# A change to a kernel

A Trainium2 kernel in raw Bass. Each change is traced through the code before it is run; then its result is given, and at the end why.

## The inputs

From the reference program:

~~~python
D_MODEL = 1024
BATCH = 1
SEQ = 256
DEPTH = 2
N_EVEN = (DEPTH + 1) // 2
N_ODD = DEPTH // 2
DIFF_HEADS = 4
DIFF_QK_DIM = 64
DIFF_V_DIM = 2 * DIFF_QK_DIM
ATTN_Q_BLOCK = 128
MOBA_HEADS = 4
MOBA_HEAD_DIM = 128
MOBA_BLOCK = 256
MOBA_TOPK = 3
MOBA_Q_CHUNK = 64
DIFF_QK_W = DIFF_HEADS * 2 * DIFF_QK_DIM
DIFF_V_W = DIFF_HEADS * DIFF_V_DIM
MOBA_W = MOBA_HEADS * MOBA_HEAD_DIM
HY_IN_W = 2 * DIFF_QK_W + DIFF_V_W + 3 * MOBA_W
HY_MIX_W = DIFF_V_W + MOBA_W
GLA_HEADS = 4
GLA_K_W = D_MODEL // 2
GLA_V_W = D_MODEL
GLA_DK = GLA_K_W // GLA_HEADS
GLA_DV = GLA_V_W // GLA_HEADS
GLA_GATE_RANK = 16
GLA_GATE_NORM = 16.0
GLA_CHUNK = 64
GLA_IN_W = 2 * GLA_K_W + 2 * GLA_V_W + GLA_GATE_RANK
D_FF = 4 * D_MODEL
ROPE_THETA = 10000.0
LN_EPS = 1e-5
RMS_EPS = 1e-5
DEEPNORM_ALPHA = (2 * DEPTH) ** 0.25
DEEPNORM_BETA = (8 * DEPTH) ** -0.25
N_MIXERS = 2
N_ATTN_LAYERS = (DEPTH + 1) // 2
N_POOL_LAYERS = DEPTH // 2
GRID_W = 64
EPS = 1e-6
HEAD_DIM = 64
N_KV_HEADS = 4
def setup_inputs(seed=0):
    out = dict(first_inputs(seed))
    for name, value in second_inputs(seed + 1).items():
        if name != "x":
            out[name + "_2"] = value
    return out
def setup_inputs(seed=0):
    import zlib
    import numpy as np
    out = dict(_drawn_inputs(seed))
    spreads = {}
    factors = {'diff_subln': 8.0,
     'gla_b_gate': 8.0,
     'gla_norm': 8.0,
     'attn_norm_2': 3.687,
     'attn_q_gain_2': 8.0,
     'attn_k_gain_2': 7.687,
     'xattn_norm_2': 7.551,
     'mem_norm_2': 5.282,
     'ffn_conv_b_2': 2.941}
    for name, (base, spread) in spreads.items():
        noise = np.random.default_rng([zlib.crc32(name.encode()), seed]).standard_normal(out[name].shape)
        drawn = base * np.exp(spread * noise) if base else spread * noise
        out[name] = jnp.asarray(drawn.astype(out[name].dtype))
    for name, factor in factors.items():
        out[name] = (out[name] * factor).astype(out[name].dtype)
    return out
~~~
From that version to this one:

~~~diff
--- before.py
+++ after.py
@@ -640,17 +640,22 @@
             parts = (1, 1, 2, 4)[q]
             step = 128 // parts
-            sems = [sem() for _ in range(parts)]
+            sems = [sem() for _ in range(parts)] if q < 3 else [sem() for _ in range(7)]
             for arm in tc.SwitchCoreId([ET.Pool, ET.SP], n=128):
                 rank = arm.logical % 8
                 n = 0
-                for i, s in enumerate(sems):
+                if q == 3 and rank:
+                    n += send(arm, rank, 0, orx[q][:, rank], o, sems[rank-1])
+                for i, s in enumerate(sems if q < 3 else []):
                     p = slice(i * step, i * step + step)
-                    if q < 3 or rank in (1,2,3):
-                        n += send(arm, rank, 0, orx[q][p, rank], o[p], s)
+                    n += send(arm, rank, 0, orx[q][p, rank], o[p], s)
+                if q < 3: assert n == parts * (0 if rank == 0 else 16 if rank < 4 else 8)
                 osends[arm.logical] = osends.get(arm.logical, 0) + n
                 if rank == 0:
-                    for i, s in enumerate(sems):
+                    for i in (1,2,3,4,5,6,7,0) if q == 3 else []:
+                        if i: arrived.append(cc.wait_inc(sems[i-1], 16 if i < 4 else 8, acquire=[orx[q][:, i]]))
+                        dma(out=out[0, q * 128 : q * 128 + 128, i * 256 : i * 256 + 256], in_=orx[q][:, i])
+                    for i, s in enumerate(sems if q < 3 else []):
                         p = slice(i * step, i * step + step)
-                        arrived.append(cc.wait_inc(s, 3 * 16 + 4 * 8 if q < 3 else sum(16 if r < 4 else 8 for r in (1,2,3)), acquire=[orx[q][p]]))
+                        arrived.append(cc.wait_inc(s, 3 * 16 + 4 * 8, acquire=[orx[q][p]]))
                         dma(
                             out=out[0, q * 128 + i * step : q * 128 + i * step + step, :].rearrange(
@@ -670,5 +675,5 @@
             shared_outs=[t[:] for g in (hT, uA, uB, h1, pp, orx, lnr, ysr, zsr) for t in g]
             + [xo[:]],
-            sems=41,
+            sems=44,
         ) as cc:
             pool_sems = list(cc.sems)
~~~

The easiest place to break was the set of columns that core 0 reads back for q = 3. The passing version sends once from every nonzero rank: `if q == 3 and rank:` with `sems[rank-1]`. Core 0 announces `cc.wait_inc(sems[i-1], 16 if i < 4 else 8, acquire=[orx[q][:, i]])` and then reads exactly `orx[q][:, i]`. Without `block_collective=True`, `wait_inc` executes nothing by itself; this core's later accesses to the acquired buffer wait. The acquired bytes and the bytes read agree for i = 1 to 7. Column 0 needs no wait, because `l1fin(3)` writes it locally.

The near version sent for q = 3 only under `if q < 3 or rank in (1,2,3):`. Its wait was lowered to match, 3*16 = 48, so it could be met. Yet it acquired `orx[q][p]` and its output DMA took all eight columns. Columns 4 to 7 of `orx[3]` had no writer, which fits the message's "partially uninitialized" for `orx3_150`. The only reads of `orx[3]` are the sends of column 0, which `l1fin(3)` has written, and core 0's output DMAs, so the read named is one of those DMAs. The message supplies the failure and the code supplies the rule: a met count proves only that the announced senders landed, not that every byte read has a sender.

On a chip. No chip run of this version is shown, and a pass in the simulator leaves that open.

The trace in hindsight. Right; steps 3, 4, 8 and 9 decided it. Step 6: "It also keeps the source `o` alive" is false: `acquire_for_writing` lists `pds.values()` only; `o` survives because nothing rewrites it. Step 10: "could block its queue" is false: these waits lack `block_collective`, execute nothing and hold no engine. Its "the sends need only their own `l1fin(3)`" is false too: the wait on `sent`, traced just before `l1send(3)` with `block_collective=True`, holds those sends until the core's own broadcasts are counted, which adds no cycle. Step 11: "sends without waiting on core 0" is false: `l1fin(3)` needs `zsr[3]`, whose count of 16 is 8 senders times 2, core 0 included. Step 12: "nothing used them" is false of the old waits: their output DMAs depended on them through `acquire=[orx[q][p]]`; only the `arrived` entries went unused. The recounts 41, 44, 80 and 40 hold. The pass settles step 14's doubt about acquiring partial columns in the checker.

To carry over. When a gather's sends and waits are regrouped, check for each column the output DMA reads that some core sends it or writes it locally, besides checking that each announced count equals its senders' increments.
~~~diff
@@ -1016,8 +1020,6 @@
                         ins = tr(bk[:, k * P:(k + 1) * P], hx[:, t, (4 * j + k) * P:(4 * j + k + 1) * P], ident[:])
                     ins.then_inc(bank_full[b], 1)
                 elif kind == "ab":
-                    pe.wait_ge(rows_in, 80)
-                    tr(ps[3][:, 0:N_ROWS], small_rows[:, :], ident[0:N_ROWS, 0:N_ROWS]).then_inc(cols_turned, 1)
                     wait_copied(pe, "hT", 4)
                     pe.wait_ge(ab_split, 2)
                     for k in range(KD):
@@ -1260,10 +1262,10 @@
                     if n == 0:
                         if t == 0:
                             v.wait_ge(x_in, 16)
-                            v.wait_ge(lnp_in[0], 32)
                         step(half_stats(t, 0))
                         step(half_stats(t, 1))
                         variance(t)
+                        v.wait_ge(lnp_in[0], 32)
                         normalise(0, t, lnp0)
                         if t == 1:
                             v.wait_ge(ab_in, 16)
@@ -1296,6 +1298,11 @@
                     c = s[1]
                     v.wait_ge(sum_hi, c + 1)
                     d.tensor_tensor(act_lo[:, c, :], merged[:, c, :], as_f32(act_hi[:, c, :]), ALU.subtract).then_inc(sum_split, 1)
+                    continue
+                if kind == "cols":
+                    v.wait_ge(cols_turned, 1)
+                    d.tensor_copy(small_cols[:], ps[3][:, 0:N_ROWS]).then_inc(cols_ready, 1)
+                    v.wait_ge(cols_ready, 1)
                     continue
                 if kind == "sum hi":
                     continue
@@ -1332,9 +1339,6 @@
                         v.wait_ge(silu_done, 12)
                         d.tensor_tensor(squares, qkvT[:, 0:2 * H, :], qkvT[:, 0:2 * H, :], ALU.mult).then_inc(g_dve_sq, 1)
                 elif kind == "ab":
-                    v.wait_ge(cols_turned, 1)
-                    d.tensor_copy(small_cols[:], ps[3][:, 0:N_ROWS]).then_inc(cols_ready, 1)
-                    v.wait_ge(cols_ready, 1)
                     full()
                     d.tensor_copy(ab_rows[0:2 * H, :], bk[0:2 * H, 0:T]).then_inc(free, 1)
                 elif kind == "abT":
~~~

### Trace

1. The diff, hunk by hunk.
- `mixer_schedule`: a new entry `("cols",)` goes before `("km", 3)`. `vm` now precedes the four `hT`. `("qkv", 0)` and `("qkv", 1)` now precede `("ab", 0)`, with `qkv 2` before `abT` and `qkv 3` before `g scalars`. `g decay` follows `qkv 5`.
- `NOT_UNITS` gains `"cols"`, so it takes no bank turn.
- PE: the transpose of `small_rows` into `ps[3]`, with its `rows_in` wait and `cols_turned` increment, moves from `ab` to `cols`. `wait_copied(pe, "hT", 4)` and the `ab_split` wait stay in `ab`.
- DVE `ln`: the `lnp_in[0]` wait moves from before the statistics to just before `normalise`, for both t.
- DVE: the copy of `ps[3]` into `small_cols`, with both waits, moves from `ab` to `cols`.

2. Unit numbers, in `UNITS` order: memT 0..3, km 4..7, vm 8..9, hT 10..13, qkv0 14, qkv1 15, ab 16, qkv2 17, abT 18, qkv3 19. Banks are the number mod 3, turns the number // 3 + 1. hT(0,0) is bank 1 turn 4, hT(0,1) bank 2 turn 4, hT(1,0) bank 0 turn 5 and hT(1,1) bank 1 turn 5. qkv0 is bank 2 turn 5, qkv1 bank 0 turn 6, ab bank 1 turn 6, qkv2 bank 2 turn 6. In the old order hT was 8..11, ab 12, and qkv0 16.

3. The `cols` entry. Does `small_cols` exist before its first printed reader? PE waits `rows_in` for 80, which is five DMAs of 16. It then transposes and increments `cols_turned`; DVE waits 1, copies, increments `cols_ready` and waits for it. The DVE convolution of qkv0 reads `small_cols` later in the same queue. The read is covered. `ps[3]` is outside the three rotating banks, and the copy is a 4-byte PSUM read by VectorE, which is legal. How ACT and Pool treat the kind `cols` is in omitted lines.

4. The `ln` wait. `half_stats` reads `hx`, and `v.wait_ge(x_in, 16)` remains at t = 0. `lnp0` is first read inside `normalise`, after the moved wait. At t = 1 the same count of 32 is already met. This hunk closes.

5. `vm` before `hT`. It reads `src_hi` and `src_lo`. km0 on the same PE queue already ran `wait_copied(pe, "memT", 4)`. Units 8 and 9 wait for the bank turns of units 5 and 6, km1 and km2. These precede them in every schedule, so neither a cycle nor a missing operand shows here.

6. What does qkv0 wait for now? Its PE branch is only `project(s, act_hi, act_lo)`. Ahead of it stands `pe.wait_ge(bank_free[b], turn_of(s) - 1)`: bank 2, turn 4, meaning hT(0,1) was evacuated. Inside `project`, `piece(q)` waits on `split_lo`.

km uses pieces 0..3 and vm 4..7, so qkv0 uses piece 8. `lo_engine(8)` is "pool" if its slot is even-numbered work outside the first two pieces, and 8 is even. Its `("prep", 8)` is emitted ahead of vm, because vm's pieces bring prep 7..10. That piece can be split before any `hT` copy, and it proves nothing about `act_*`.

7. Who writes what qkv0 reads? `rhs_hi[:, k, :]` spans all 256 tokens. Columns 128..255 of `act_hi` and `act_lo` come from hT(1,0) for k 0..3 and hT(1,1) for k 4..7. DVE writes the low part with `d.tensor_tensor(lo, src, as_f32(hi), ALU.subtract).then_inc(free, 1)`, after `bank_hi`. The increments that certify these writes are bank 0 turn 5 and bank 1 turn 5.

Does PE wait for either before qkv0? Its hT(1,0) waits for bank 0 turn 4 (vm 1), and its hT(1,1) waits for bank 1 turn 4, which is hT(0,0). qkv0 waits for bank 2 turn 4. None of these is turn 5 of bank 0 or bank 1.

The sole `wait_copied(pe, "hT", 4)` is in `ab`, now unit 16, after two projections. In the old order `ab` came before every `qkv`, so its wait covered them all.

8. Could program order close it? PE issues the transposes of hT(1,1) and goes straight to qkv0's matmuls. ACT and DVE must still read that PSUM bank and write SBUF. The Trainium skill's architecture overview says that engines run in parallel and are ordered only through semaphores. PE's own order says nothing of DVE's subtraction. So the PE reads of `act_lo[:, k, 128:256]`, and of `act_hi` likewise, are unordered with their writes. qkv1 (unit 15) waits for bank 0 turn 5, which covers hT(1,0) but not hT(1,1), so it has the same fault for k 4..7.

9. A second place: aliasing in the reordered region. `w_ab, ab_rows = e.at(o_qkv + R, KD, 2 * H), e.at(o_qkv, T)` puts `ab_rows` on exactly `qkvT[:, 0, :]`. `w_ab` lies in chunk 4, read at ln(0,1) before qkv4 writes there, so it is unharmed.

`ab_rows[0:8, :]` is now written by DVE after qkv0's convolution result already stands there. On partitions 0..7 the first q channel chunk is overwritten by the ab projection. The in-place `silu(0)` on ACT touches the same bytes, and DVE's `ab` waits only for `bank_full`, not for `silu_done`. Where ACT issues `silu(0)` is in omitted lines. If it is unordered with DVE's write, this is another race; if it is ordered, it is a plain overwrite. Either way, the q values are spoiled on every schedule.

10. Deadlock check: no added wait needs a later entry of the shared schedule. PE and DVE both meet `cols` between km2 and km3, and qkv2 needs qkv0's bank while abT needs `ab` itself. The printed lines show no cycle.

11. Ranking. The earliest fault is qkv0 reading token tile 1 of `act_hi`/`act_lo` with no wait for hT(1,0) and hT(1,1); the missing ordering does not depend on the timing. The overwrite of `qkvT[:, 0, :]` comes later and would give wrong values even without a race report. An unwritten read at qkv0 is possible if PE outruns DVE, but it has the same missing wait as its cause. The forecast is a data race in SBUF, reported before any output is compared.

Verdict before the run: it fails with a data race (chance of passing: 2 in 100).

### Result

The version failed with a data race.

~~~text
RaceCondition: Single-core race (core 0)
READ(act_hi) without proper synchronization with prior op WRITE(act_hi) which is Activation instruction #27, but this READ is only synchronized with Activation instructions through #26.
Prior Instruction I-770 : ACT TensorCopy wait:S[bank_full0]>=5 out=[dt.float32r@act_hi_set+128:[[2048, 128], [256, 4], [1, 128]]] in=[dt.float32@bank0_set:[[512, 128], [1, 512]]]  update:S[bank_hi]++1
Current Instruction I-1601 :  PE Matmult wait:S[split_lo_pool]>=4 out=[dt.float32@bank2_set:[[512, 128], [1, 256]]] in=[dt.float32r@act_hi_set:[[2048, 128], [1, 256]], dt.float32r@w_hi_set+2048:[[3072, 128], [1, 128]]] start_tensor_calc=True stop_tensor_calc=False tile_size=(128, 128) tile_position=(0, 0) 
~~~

_What is being asked_.
Spot the lines above that mention "into" and copy them.

_Your solution_.
- PE: the transpose of `small_rows` into `ps[3]`, with its `rows_in` wait and `cols_turned` increment, moves from `ab` to `cols`. `wait_copied(pe, "hT", 4)` and the `ab_split` wait stay in `ab`.
- DVE: the copy of `ps[3]` into `small_cols`, with both waits, moves from `ab` to `cols`.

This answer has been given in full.